[What to produce]: Your task is to copy every line of the records below that contains "arange".

▬▬▬

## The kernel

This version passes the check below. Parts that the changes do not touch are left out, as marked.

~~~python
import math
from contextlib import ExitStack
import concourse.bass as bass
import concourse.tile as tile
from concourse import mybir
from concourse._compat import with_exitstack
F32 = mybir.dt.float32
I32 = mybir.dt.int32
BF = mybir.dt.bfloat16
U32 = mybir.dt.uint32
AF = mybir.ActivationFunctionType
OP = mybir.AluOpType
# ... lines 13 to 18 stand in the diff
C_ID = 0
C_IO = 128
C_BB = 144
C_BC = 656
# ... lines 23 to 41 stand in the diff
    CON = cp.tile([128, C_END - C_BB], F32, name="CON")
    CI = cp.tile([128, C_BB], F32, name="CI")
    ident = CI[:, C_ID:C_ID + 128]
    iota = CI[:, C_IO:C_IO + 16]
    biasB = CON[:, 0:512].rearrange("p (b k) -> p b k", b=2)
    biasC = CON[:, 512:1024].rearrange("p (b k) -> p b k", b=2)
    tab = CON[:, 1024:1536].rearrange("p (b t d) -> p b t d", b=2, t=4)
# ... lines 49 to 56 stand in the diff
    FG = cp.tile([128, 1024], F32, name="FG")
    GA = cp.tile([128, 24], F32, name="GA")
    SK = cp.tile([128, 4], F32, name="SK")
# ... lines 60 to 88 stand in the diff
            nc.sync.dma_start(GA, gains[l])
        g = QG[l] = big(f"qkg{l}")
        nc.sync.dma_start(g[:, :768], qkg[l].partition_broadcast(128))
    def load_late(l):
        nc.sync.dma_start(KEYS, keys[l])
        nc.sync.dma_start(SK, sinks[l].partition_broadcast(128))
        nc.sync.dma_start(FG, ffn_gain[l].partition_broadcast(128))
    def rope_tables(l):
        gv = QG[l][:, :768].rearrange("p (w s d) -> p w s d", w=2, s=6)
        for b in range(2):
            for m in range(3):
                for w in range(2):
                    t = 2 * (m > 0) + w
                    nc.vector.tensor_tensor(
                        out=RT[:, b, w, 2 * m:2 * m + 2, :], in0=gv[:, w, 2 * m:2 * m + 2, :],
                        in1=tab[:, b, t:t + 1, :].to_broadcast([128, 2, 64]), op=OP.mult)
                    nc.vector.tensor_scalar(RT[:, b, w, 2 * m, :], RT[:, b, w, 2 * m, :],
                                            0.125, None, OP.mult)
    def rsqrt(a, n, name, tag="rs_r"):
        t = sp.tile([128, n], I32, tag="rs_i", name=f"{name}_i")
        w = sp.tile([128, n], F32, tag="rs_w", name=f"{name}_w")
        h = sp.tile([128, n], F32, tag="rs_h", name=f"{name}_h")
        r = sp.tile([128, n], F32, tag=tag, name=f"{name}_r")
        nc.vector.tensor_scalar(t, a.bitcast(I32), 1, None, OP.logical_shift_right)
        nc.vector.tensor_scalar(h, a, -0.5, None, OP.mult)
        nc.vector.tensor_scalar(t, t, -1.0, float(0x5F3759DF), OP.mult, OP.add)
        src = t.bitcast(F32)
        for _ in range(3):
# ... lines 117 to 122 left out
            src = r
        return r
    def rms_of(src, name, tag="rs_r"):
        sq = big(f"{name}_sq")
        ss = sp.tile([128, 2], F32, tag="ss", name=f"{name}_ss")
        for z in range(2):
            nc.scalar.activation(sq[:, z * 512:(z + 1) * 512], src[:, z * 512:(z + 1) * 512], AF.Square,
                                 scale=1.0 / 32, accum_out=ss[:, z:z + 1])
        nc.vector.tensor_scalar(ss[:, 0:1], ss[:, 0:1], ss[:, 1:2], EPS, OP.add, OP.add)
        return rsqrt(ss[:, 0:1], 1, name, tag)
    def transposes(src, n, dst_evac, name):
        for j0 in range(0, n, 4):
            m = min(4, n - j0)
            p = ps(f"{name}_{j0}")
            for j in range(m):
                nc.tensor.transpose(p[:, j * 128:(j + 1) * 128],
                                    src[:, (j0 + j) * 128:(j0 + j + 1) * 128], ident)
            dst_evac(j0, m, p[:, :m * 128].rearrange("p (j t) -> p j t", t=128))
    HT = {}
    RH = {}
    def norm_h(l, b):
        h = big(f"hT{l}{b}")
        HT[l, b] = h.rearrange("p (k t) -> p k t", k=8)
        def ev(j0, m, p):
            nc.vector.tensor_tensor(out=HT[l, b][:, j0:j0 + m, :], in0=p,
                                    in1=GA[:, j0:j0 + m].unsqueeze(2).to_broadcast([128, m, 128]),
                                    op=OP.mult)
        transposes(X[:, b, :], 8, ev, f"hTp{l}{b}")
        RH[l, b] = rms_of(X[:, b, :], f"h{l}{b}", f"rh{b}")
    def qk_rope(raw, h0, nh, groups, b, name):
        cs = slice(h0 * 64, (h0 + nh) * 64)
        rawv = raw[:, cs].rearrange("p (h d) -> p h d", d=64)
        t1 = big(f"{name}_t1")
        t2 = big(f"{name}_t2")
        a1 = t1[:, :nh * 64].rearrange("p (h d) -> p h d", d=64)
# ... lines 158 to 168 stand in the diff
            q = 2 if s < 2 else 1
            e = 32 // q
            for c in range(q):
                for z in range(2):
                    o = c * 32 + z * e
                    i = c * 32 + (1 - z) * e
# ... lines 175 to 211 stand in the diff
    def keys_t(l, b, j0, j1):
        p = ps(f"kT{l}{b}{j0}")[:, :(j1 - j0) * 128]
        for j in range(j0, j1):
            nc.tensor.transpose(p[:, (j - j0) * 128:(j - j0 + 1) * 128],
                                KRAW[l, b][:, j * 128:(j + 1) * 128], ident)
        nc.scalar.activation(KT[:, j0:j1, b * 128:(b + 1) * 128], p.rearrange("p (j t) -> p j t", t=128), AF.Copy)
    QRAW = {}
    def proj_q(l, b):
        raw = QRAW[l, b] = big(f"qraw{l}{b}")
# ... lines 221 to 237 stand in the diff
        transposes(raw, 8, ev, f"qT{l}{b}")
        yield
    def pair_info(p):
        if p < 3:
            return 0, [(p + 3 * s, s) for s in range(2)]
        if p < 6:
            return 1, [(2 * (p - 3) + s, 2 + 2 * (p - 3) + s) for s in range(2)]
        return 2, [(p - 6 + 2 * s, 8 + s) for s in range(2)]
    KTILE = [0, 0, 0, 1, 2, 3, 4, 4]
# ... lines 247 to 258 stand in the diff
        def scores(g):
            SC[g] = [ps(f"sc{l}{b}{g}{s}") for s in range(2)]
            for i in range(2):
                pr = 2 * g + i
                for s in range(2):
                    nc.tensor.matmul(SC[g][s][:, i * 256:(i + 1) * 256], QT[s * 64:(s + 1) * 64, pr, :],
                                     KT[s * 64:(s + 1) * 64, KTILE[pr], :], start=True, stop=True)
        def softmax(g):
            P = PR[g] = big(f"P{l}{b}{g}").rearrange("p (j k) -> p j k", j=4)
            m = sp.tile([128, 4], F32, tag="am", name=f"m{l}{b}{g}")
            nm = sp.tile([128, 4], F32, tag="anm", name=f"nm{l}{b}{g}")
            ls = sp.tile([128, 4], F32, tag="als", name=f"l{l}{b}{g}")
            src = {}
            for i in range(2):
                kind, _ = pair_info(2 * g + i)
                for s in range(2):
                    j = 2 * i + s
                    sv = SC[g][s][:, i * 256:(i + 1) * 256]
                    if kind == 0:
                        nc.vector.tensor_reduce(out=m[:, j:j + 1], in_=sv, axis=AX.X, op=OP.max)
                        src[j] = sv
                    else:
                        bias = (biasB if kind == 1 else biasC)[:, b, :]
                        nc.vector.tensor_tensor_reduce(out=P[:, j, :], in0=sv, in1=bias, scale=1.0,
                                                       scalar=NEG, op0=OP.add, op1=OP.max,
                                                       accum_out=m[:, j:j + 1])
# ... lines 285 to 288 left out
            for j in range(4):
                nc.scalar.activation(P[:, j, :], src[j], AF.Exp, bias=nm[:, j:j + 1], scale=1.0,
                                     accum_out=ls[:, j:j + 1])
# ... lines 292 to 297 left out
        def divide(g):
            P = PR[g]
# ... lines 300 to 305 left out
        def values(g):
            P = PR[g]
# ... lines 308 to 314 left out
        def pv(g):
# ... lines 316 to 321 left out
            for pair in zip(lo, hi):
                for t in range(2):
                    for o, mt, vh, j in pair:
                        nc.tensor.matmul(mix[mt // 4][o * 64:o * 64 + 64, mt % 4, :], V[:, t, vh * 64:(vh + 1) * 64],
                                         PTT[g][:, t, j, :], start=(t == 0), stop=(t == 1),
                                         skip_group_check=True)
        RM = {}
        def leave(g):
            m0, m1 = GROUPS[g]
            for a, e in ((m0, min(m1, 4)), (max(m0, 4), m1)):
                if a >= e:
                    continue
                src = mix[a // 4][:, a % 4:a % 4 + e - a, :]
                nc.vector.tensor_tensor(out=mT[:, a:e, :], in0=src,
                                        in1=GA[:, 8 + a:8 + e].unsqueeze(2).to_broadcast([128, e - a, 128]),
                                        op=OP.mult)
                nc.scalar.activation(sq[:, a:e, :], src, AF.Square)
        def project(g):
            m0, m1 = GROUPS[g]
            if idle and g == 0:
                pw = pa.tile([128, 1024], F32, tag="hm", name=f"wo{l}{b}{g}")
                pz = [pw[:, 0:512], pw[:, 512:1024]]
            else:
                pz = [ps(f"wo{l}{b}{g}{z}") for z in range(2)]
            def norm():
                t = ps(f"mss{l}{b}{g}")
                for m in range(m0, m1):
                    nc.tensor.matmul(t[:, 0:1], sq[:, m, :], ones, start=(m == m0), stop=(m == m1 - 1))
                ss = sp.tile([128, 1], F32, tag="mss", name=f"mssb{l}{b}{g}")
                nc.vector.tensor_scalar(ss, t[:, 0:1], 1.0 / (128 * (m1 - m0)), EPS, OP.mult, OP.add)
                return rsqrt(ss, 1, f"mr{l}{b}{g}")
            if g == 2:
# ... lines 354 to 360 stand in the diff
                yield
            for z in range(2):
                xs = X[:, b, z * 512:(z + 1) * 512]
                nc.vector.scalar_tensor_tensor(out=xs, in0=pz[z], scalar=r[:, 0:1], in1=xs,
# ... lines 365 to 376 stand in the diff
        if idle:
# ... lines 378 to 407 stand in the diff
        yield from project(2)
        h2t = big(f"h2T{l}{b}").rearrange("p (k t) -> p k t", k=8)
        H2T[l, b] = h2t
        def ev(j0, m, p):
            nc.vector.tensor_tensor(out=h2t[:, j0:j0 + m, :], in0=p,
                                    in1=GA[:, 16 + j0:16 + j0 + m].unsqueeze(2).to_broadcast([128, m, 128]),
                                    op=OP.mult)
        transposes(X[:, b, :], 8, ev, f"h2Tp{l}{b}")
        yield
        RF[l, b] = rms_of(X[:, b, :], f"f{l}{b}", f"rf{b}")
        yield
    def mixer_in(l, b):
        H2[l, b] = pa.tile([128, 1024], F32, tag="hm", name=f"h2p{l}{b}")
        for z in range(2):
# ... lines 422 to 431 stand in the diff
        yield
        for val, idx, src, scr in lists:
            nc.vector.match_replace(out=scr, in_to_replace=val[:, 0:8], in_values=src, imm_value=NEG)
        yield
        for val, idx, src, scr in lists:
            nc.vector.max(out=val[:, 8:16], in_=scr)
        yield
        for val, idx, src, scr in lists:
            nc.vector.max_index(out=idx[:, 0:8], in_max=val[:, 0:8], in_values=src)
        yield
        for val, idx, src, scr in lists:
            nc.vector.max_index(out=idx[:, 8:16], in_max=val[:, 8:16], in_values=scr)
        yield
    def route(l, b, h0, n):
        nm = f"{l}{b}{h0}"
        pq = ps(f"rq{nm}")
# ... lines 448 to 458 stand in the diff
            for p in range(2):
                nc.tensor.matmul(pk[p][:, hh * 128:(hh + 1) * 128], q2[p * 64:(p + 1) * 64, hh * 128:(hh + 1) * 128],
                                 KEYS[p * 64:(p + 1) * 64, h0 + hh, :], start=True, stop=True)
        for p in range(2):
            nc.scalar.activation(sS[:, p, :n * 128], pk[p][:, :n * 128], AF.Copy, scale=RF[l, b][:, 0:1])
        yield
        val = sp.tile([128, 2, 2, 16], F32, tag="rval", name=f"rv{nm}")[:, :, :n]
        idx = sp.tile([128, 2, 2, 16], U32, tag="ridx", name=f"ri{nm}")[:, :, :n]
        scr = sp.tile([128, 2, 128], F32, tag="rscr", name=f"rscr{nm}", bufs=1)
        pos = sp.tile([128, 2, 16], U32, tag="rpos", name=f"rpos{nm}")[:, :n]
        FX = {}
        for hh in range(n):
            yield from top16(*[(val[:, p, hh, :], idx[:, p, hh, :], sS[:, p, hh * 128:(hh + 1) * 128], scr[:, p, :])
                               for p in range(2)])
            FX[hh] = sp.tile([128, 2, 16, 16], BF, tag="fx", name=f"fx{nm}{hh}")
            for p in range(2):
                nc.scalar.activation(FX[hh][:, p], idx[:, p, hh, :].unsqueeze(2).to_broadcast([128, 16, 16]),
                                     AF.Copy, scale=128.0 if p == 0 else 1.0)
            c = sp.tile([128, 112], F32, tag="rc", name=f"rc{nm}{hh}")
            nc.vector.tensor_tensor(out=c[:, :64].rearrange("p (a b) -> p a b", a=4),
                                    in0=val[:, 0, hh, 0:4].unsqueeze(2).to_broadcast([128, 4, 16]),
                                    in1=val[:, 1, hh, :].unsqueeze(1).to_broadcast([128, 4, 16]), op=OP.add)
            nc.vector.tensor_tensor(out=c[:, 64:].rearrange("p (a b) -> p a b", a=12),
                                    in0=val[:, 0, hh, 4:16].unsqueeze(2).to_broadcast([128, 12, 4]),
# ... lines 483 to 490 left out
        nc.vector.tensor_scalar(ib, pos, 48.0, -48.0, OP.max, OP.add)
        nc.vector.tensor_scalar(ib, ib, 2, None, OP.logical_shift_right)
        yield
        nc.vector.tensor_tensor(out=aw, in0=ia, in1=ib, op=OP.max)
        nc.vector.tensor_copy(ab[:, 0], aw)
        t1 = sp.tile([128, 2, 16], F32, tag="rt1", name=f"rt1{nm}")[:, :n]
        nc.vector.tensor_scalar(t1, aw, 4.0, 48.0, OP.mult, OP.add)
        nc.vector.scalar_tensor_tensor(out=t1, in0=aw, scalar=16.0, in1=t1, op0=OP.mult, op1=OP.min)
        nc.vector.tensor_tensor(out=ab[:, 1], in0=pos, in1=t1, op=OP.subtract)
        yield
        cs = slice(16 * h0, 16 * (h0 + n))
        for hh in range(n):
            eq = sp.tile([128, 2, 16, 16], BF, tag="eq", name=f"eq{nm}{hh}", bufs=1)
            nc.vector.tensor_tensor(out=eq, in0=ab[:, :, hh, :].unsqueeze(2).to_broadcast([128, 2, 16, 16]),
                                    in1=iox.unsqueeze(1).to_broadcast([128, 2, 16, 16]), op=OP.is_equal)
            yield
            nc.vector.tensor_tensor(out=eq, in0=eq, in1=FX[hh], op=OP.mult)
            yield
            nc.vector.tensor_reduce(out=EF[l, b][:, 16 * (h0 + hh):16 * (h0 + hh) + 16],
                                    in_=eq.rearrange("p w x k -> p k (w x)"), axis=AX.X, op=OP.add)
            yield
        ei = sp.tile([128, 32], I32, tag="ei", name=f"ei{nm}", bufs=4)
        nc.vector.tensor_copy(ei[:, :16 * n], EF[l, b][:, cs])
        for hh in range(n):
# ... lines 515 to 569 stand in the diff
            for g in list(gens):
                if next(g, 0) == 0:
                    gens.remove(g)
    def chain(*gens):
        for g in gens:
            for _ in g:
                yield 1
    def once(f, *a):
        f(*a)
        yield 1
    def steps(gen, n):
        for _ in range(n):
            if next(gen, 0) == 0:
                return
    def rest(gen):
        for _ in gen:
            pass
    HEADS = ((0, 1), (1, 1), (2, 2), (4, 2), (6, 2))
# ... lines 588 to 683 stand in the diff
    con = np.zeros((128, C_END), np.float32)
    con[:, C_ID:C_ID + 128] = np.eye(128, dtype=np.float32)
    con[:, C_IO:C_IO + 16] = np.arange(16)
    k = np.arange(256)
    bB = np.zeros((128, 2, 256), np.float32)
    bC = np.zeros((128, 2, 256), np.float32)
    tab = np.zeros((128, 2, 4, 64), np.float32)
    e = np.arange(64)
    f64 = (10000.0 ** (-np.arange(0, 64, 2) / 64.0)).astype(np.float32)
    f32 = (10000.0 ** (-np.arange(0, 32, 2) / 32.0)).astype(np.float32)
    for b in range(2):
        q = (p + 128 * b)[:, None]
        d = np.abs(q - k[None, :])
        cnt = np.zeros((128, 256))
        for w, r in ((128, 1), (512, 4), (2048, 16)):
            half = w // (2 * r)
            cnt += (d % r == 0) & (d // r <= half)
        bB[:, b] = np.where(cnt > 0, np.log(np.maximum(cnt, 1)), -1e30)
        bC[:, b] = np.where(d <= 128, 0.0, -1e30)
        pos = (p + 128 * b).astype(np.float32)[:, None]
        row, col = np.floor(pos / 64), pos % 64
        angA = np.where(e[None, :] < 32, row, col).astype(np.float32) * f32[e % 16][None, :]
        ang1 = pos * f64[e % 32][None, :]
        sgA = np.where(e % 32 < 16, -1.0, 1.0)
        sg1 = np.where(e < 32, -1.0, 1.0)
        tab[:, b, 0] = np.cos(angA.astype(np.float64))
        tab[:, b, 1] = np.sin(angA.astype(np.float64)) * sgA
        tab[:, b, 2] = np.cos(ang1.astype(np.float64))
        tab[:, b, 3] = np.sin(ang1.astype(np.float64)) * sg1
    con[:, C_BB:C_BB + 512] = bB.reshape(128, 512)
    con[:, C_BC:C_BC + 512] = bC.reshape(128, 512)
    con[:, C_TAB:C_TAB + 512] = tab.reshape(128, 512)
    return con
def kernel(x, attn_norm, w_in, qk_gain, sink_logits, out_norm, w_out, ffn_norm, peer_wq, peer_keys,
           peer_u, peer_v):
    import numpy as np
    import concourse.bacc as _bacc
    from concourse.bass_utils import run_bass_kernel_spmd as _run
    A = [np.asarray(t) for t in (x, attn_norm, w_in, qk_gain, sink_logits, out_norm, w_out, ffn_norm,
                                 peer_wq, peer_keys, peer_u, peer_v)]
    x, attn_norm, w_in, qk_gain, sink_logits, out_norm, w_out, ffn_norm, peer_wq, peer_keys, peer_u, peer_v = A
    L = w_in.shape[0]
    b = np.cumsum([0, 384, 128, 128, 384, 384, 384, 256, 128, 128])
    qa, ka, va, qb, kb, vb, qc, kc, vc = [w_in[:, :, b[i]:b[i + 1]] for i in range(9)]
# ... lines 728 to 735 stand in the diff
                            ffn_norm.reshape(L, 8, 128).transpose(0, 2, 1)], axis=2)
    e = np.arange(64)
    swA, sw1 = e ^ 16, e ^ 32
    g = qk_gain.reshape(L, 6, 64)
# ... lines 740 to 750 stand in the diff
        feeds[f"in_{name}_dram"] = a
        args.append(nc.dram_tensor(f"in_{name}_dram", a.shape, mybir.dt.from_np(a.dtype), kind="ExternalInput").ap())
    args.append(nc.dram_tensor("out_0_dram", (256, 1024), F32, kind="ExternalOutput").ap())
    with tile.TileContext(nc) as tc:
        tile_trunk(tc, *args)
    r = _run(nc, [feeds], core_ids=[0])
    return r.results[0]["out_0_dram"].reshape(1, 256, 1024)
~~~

▬▬▬

[Solved problem]:
    con[:, C_IO:C_IO + 16] = np.arange(16)
    k = np.arange(256)
    e = np.arange(64)
    f64 = (10000.0 ** (-np.arange(0, 64, 2) / 64.0)).astype(np.float32)
    f32 = (10000.0 ** (-np.arange(0, 32, 2) / 32.0)).astype(np.float32)
    e = np.arange(64)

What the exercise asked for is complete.